Directions for this task: Pick out the lines below with "identity" and list them.

Stored entries
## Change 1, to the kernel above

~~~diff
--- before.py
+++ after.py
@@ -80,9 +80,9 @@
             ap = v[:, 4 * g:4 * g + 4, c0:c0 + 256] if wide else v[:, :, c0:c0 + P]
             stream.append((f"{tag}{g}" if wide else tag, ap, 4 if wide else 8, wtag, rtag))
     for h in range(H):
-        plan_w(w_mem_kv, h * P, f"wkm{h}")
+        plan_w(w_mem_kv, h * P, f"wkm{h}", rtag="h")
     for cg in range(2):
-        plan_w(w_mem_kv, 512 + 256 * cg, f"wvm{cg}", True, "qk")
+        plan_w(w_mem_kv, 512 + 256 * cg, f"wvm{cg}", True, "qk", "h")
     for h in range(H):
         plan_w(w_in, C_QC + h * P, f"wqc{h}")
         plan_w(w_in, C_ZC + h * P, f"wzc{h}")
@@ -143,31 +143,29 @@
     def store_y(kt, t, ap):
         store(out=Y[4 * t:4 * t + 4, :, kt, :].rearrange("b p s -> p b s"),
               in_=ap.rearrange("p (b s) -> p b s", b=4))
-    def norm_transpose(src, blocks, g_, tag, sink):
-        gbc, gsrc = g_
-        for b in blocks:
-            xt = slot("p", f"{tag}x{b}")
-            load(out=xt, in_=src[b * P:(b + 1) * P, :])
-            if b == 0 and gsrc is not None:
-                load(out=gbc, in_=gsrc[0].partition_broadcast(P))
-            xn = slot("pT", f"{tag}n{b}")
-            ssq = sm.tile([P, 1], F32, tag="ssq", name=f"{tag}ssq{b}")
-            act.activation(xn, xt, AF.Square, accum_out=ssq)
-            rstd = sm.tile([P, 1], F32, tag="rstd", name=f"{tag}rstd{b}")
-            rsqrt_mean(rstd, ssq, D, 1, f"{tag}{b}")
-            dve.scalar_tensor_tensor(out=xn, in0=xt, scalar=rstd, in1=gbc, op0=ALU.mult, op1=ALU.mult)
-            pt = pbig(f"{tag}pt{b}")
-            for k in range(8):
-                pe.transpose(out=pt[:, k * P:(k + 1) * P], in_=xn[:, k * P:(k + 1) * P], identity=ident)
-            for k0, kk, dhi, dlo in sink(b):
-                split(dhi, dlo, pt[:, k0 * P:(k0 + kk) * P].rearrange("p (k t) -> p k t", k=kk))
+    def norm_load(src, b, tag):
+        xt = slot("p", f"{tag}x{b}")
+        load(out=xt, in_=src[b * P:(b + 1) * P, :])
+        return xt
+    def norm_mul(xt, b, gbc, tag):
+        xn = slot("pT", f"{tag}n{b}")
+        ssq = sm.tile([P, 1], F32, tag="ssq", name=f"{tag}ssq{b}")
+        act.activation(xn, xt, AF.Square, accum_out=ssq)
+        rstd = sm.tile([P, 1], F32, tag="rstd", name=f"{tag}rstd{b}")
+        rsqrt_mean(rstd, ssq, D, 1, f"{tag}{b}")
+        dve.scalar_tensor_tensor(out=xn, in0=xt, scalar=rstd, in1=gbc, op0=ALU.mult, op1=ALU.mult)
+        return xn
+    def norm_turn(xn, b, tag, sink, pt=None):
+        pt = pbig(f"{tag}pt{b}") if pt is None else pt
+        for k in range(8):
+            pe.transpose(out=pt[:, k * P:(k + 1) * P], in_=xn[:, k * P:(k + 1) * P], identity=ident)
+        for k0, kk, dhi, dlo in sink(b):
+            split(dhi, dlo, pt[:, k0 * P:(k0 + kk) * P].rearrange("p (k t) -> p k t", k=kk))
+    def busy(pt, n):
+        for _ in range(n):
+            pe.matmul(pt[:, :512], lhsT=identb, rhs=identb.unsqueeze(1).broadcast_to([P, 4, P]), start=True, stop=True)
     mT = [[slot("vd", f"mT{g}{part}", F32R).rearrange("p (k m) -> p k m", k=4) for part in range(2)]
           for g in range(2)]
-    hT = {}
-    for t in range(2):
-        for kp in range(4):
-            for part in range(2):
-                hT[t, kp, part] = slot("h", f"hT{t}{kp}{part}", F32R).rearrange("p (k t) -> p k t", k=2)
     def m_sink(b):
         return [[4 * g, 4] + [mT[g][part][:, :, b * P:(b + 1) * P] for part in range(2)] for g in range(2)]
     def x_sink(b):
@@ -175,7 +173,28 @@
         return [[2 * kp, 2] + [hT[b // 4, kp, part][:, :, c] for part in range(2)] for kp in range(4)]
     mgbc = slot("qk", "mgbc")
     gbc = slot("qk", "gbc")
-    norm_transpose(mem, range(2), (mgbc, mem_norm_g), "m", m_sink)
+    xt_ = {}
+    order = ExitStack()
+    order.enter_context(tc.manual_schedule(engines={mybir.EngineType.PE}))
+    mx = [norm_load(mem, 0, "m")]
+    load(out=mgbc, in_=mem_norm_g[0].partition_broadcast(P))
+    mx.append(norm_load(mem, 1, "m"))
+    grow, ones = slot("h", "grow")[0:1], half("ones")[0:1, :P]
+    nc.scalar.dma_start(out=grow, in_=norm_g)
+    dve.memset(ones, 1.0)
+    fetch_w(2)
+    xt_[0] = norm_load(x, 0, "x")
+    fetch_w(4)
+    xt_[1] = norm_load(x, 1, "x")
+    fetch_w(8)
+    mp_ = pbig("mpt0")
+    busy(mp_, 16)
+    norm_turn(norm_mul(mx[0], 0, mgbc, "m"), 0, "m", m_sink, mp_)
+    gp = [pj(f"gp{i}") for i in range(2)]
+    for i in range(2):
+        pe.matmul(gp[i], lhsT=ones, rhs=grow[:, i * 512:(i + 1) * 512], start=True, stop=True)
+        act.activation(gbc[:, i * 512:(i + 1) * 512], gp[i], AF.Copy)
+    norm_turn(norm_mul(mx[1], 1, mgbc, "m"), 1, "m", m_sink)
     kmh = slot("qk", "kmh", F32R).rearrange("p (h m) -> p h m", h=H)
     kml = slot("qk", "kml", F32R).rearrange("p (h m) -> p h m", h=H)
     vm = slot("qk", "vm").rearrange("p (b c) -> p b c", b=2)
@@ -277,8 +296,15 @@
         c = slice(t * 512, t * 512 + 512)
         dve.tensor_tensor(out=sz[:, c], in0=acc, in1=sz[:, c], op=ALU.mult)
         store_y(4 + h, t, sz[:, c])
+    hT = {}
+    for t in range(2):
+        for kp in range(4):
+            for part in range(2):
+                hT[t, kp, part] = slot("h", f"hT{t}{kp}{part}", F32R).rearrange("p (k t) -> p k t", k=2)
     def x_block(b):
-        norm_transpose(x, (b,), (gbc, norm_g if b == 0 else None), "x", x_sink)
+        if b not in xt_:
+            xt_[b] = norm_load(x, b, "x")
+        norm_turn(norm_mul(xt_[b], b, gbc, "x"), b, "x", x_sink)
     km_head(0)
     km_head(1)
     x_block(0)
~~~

Expected answer:
-                pe.transpose(out=pt[:, k * P:(k + 1) * P], in_=xn[:, k * P:(k + 1) * P], identity=ident)
+            pe.transpose(out=pt[:, k * P:(k + 1) * P], in_=xn[:, k * P:(k + 1) * P], identity=ident)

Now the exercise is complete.